=== Your goal ===
Word for word, set down every line of the entries below from the line with "## The inputs" to the line with "ks = jax.random.split(key, 24)", including both, and no other line.

=== Records ===

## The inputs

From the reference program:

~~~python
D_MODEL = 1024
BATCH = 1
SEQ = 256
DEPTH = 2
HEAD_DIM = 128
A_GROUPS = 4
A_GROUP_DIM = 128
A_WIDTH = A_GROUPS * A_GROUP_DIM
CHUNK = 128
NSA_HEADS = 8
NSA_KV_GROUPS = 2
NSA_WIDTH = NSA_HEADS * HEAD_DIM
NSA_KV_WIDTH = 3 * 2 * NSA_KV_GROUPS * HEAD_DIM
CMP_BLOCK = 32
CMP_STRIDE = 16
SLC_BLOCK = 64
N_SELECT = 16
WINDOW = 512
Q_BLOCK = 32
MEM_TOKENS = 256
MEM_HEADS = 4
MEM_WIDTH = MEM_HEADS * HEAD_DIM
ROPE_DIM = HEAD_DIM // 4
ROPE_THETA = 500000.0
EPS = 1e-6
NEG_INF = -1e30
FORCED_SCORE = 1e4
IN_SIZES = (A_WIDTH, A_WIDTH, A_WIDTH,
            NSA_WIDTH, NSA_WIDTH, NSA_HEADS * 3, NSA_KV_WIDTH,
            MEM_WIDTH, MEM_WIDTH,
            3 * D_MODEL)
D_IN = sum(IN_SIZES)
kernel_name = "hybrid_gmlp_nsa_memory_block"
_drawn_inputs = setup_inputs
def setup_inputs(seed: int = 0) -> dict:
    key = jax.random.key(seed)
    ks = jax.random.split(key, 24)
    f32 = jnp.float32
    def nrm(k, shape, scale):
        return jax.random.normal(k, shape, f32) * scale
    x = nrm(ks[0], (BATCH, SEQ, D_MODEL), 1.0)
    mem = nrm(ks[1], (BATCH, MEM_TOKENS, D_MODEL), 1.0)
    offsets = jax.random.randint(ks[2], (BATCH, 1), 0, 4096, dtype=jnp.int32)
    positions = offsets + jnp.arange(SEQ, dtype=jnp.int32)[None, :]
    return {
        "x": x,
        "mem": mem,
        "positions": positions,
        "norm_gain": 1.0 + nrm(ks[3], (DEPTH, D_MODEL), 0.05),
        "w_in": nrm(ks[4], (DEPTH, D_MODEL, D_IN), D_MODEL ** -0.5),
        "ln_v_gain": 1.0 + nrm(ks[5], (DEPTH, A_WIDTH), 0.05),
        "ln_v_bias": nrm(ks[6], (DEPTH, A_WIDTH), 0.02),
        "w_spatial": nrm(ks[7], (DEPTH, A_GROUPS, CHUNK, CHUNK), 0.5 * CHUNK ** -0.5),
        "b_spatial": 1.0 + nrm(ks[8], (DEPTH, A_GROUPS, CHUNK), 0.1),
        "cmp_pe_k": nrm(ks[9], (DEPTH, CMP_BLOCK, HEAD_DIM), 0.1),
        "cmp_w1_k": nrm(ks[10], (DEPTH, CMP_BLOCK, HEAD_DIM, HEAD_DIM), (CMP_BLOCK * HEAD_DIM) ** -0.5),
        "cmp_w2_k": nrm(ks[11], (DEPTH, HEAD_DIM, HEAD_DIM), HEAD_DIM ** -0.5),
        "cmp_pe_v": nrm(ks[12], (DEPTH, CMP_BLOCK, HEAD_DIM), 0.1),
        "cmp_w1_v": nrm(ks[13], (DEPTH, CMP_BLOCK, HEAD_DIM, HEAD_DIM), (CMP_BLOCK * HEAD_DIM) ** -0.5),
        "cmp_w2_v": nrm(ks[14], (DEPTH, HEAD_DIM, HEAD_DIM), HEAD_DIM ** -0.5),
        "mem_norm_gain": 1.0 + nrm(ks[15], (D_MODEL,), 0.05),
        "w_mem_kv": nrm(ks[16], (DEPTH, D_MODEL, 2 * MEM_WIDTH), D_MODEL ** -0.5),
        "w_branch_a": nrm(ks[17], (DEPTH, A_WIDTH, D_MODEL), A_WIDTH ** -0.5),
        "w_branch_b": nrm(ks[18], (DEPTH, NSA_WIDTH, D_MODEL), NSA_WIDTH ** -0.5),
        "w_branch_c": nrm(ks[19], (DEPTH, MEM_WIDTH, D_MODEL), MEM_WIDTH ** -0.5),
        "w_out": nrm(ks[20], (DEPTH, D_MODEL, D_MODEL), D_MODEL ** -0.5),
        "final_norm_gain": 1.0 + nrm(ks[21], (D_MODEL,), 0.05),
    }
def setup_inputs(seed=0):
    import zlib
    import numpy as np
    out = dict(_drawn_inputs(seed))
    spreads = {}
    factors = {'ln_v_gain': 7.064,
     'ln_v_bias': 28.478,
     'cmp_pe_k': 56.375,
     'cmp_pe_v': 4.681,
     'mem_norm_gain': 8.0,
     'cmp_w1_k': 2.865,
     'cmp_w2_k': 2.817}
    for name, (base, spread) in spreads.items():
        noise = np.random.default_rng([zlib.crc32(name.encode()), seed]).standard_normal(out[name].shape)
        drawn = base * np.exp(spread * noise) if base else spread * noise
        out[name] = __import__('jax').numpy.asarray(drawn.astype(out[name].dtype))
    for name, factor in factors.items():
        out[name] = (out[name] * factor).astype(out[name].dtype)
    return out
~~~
---
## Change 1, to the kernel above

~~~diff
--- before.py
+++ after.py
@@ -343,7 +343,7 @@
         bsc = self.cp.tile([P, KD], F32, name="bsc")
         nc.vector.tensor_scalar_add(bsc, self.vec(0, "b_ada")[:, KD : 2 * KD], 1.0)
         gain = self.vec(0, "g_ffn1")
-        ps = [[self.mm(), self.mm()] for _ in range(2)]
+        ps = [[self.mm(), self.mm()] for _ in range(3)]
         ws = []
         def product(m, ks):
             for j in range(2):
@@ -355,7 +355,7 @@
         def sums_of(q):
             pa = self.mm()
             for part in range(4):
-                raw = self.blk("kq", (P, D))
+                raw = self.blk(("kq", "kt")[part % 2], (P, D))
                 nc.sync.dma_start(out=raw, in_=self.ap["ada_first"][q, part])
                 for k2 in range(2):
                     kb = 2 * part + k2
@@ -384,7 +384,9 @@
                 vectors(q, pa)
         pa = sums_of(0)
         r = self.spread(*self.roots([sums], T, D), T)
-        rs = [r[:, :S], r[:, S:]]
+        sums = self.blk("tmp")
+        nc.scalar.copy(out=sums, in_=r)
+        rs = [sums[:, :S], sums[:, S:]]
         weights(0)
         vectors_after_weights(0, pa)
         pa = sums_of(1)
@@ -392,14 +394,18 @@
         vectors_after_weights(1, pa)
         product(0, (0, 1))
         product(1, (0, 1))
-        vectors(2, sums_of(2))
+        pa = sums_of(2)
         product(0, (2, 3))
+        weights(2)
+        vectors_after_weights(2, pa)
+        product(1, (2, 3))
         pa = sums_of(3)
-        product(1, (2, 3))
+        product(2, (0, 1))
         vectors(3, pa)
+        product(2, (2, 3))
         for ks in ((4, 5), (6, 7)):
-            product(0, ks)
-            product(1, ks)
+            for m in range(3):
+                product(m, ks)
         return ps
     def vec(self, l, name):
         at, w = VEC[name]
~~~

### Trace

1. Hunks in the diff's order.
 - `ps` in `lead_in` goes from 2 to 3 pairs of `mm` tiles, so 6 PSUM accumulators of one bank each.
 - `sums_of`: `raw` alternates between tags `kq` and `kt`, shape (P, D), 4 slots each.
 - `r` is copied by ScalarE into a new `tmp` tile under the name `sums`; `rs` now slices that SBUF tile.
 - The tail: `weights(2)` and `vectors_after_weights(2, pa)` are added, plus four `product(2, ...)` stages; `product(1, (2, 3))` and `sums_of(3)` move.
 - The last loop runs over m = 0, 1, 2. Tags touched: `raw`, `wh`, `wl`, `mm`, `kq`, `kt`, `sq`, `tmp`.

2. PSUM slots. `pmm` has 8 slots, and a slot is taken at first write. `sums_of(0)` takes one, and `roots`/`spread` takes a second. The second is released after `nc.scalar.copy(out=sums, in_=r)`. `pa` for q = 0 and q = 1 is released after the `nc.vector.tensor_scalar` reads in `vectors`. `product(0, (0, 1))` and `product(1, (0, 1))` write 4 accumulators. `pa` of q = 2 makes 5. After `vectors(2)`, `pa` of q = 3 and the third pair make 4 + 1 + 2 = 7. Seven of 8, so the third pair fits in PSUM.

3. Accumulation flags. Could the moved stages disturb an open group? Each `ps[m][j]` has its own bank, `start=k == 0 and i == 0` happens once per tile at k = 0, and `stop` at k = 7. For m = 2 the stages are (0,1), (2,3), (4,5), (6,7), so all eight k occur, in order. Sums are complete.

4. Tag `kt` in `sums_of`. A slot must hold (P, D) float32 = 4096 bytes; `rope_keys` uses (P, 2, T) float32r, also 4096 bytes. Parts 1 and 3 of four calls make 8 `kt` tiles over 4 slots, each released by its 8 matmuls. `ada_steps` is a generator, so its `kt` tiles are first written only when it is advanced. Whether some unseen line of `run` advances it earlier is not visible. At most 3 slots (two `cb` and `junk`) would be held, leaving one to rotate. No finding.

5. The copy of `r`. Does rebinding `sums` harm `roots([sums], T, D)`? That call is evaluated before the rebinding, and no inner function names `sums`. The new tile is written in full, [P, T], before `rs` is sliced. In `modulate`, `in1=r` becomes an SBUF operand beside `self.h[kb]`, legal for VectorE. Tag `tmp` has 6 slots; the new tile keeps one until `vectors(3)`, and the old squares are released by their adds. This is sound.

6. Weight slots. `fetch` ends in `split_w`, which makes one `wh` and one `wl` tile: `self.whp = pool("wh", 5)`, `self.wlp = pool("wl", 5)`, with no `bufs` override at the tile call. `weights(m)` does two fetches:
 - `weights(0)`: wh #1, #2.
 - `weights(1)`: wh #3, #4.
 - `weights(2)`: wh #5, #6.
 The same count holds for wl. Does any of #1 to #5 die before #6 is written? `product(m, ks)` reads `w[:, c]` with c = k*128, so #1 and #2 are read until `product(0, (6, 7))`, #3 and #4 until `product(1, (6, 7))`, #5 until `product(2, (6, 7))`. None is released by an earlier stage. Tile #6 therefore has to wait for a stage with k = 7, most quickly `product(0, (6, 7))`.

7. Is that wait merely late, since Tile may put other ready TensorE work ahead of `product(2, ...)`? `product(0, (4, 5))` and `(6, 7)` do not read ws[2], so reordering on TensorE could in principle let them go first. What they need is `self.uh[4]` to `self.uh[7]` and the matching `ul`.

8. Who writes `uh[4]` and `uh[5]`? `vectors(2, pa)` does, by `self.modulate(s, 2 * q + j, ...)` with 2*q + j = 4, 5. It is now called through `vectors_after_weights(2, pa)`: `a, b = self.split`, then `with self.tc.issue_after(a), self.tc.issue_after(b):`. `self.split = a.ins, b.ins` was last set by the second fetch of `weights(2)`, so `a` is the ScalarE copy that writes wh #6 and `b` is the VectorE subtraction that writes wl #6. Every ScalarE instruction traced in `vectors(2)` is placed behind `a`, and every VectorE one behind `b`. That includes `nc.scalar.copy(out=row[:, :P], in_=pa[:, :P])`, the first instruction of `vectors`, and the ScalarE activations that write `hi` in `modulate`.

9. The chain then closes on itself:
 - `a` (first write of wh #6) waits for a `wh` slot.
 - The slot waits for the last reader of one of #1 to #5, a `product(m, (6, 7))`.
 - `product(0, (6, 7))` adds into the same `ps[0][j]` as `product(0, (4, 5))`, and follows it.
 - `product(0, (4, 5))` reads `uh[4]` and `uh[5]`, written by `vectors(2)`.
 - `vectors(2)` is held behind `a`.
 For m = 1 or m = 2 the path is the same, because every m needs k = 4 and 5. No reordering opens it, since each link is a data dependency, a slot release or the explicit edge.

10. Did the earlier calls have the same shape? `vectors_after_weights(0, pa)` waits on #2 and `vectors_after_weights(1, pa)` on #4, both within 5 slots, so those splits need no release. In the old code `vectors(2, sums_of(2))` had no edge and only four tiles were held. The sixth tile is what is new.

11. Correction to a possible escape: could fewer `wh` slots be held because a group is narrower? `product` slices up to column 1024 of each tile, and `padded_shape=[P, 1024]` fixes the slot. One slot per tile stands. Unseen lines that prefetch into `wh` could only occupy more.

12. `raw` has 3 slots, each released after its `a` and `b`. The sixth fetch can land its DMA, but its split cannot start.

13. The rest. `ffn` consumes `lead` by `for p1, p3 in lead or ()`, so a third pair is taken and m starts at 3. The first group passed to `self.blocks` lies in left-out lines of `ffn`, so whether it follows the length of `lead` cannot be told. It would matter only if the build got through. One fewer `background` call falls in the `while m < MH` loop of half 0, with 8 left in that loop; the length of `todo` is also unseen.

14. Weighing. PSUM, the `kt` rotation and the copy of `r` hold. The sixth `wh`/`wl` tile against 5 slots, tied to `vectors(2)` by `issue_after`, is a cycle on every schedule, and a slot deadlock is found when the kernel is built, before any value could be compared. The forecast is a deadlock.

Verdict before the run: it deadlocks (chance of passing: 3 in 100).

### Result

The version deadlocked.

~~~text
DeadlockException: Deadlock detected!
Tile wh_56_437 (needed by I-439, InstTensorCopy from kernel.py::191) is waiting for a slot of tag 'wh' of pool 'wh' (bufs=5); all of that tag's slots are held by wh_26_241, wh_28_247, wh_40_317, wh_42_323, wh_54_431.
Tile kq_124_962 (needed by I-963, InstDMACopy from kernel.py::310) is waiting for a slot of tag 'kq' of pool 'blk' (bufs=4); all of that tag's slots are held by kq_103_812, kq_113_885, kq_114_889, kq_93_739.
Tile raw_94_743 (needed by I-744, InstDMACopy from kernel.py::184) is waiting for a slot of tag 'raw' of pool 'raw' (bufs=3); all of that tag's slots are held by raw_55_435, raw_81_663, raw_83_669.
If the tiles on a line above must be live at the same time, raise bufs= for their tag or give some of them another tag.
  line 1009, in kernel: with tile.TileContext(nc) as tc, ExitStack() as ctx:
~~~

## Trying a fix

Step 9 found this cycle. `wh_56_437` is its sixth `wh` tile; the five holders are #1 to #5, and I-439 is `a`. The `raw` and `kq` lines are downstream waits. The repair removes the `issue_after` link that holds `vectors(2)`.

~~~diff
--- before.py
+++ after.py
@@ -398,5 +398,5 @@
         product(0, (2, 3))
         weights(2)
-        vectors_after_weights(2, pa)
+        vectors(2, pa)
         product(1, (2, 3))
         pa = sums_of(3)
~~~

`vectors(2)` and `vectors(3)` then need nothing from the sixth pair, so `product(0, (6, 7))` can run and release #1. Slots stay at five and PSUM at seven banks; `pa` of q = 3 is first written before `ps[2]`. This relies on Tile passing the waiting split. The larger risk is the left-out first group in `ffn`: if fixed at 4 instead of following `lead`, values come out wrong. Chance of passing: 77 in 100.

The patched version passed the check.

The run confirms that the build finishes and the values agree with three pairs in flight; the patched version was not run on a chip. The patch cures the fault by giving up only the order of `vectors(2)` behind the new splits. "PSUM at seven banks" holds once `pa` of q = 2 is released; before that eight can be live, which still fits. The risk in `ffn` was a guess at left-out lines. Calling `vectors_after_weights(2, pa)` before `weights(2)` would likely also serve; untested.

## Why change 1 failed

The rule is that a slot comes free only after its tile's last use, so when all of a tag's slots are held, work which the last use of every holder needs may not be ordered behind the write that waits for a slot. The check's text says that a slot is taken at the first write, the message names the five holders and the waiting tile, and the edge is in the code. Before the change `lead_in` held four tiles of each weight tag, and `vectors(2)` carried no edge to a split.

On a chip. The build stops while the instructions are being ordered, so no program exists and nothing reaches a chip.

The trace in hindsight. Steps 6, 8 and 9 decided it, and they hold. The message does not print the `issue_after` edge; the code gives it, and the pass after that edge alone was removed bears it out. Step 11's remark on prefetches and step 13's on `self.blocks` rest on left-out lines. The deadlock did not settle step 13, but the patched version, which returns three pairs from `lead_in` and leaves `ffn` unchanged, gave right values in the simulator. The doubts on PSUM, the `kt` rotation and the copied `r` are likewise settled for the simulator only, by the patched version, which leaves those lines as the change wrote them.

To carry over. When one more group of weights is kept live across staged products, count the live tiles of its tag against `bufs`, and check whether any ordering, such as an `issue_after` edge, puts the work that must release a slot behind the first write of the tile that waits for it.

=== Response for this exercise ===
## The inputs

From the reference program:

~~~python
D_MODEL = 1024
BATCH = 1
SEQ = 256
DEPTH = 2
HEAD_DIM = 128
A_GROUPS = 4
A_GROUP_DIM = 128
A_WIDTH = A_GROUPS * A_GROUP_DIM
CHUNK = 128
NSA_HEADS = 8
NSA_KV_GROUPS = 2
NSA_WIDTH = NSA_HEADS * HEAD_DIM
NSA_KV_WIDTH = 3 * 2 * NSA_KV_GROUPS * HEAD_DIM
CMP_BLOCK = 32
CMP_STRIDE = 16
SLC_BLOCK = 64
N_SELECT = 16
WINDOW = 512
Q_BLOCK = 32
MEM_TOKENS = 256
MEM_HEADS = 4
MEM_WIDTH = MEM_HEADS * HEAD_DIM
ROPE_DIM = HEAD_DIM // 4
ROPE_THETA = 500000.0
EPS = 1e-6
NEG_INF = -1e30
FORCED_SCORE = 1e4
IN_SIZES = (A_WIDTH, A_WIDTH, A_WIDTH,
            NSA_WIDTH, NSA_WIDTH, NSA_HEADS * 3, NSA_KV_WIDTH,
            MEM_WIDTH, MEM_WIDTH,
            3 * D_MODEL)
D_IN = sum(IN_SIZES)
kernel_name = "hybrid_gmlp_nsa_memory_block"
_drawn_inputs = setup_inputs
def setup_inputs(seed: int = 0) -> dict:
    key = jax.random.key(seed)
    ks = jax.random.split(key, 24)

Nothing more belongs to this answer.